ABOUT THIS EXERCISE >>
After locating the line that contains "1. Hunks in diff order." in the records below, write out exactly that line and each line after it through the one that contains "at the call.", and nothing else.
##### RECORDED DATA
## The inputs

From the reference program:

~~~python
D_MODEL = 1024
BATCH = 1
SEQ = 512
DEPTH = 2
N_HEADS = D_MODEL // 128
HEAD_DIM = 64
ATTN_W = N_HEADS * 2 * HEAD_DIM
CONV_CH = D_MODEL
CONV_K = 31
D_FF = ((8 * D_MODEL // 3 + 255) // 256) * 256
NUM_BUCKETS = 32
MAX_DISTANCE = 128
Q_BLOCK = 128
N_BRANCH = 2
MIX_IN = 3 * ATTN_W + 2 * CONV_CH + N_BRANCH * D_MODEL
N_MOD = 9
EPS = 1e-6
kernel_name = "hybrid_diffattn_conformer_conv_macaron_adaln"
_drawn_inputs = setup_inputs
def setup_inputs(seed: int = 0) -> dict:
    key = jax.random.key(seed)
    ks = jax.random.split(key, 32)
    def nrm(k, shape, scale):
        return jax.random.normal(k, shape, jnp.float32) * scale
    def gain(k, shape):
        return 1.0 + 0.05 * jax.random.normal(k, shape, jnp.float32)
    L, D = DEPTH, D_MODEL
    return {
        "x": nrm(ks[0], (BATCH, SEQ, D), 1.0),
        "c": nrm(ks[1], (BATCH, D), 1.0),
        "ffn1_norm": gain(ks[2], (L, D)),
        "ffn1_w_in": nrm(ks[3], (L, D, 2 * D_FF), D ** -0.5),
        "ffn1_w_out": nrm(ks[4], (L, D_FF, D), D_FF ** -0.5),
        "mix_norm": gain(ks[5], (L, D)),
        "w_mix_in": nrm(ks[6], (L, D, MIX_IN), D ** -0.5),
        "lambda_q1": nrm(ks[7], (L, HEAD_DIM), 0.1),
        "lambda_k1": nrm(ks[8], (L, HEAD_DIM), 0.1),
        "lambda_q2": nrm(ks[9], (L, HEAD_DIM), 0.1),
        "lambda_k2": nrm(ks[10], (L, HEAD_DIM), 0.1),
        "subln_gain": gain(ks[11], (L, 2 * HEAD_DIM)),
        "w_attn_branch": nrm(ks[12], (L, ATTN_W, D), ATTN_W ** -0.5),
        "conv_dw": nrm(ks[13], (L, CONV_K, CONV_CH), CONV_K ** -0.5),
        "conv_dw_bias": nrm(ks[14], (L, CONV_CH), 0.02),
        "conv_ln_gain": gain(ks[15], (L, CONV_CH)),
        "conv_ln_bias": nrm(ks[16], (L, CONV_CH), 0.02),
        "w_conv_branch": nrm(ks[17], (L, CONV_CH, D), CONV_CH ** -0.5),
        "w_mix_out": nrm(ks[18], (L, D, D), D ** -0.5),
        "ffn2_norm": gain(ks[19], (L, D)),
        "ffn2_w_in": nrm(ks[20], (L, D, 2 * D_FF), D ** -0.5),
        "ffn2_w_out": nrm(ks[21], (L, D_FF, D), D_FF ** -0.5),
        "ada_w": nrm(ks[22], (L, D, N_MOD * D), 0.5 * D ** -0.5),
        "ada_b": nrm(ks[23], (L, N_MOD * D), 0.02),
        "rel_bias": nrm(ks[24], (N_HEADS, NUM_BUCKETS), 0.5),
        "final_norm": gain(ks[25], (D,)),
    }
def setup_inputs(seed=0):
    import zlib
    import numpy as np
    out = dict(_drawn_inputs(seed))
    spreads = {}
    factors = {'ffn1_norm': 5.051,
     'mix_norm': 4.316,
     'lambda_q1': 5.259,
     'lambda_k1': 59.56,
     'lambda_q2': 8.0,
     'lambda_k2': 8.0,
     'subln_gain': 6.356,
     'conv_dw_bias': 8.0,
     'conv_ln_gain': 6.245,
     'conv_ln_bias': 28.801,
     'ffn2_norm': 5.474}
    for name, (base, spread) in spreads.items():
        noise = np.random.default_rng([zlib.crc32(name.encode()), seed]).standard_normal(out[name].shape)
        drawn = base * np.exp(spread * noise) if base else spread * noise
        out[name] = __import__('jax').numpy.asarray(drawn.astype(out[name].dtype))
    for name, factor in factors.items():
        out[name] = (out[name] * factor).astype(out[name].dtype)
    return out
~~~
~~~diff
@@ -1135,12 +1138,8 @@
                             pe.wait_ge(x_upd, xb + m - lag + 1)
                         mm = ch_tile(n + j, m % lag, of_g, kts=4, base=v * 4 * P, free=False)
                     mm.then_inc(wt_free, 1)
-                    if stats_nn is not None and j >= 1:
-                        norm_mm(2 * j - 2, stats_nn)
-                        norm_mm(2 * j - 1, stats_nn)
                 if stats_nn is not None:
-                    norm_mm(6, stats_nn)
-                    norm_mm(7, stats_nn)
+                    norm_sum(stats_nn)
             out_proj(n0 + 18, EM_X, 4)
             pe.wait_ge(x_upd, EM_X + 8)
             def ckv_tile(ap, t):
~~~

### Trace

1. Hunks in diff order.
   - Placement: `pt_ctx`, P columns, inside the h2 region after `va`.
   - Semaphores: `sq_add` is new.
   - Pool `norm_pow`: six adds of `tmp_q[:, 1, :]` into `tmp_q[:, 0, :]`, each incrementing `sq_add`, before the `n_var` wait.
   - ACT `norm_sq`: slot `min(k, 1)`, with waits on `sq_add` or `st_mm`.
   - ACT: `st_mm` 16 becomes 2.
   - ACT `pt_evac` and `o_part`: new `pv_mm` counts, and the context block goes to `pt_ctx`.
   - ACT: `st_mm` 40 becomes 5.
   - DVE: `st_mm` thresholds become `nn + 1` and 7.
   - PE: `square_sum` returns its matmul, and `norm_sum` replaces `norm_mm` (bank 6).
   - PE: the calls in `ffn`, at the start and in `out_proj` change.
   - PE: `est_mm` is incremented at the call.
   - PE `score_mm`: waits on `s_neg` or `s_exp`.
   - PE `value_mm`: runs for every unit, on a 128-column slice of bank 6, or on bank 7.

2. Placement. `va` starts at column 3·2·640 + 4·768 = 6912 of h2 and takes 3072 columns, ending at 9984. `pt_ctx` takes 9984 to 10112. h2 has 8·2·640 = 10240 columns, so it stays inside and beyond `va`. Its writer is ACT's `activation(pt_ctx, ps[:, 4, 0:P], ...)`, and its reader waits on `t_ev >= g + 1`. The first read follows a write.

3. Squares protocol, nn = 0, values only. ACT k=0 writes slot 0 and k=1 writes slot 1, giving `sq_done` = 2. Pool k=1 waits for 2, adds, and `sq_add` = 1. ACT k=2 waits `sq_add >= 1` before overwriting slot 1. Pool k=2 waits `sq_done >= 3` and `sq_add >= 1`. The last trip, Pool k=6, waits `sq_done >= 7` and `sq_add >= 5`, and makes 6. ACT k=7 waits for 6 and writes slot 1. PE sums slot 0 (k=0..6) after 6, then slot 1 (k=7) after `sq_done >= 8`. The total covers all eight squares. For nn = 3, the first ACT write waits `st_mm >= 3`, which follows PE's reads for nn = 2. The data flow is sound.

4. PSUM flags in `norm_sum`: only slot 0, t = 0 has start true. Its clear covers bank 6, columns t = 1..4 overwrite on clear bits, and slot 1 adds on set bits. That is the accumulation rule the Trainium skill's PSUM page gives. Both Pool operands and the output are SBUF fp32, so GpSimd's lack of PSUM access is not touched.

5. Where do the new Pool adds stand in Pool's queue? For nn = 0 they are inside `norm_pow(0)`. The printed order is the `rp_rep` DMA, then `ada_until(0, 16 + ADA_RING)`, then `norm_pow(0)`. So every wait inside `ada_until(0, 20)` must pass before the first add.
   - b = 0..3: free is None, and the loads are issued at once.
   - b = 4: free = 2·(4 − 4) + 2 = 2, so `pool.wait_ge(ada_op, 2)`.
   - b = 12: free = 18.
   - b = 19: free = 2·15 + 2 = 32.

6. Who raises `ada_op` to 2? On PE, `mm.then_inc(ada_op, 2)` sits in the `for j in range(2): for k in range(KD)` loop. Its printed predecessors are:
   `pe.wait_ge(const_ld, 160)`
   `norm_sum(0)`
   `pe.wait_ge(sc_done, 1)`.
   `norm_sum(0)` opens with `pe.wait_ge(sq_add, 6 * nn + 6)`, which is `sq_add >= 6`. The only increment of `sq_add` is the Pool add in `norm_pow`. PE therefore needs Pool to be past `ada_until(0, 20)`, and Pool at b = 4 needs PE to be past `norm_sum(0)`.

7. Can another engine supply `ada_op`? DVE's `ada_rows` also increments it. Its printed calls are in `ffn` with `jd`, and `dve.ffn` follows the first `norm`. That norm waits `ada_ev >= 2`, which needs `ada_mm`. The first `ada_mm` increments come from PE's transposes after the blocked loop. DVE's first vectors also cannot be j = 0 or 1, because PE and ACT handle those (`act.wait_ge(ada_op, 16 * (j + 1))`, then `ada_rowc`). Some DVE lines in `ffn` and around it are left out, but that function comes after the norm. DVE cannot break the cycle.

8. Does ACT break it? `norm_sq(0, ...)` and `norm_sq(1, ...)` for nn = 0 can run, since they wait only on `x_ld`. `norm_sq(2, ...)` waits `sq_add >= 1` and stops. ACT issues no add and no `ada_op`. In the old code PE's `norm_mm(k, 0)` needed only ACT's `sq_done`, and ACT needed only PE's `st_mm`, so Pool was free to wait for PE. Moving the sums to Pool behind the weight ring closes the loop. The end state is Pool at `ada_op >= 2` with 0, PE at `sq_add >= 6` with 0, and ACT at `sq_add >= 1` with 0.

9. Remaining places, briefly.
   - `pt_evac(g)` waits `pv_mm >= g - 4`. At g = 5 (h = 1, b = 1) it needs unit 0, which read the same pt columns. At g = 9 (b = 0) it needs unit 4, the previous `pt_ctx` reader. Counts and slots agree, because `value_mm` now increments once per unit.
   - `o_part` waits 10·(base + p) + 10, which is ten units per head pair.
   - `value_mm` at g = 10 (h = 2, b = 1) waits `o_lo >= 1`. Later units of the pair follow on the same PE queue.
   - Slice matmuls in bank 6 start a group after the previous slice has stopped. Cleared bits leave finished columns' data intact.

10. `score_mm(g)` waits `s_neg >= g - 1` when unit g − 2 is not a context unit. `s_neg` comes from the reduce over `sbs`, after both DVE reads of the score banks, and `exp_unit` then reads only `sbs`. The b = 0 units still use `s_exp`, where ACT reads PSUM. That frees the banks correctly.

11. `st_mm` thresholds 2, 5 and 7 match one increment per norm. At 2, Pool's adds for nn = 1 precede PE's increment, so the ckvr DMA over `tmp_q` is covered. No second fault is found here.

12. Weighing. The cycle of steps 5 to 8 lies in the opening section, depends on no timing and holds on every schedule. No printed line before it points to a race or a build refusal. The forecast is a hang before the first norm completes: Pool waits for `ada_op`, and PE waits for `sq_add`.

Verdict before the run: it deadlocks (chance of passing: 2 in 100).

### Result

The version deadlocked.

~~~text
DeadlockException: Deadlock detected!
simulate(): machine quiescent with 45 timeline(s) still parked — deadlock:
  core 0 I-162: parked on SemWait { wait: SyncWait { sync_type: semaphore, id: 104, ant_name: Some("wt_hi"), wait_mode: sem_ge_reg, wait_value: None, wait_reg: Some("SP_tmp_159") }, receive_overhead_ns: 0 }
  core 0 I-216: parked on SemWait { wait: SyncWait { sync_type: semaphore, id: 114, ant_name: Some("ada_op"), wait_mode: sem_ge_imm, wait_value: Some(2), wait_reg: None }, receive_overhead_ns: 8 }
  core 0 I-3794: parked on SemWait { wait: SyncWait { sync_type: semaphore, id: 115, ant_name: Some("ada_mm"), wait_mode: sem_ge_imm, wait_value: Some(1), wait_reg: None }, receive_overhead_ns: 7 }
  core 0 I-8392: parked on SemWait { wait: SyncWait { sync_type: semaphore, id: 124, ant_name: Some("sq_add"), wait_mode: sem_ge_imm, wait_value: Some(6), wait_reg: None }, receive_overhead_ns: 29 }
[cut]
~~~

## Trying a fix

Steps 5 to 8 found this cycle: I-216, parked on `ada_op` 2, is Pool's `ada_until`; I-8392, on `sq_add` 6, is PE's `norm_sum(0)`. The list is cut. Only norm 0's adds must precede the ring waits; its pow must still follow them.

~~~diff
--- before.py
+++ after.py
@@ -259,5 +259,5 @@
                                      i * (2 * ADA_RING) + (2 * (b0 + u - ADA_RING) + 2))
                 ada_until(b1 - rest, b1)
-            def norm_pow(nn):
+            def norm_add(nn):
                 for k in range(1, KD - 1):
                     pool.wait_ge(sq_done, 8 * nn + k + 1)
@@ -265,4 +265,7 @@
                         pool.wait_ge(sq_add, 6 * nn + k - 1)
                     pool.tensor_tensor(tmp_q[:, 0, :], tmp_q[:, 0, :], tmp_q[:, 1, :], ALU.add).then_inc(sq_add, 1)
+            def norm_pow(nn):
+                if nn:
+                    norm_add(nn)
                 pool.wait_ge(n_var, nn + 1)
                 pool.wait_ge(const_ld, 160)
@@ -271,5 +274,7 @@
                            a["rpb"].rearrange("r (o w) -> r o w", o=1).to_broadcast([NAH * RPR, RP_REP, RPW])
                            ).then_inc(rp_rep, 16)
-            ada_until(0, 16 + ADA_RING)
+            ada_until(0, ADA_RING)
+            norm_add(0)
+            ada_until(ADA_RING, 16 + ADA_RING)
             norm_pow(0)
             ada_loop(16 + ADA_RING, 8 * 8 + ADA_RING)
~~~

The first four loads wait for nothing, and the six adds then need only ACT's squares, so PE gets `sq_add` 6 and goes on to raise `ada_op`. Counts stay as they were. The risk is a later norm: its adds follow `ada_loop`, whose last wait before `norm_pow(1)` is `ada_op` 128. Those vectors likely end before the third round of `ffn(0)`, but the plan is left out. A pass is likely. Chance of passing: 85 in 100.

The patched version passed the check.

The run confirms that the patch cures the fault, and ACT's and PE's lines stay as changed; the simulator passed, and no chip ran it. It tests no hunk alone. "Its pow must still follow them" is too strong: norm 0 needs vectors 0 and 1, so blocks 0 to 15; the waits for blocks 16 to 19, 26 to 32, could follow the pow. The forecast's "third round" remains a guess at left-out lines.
##########
RESPONSE BOX >>
1. Hunks in diff order.
   - Placement: `pt_ctx`, P columns, inside the h2 region after `va`.
   - Semaphores: `sq_add` is new.
   - Pool `norm_pow`: six adds of `tmp_q[:, 1, :]` into `tmp_q[:, 0, :]`, each incrementing `sq_add`, before the `n_var` wait.
   - ACT `norm_sq`: slot `min(k, 1)`, with waits on `sq_add` or `st_mm`.
   - ACT: `st_mm` 16 becomes 2.
   - ACT `pt_evac` and `o_part`: new `pv_mm` counts, and the context block goes to `pt_ctx`.
   - ACT: `st_mm` 40 becomes 5.
   - DVE: `st_mm` thresholds become `nn + 1` and 7.
   - PE: `square_sum` returns its matmul, and `norm_sum` replaces `norm_mm` (bank 6).
   - PE: the calls in `ffn`, at the start and in `out_proj` change.
   - PE: `est_mm` is incremented at the call.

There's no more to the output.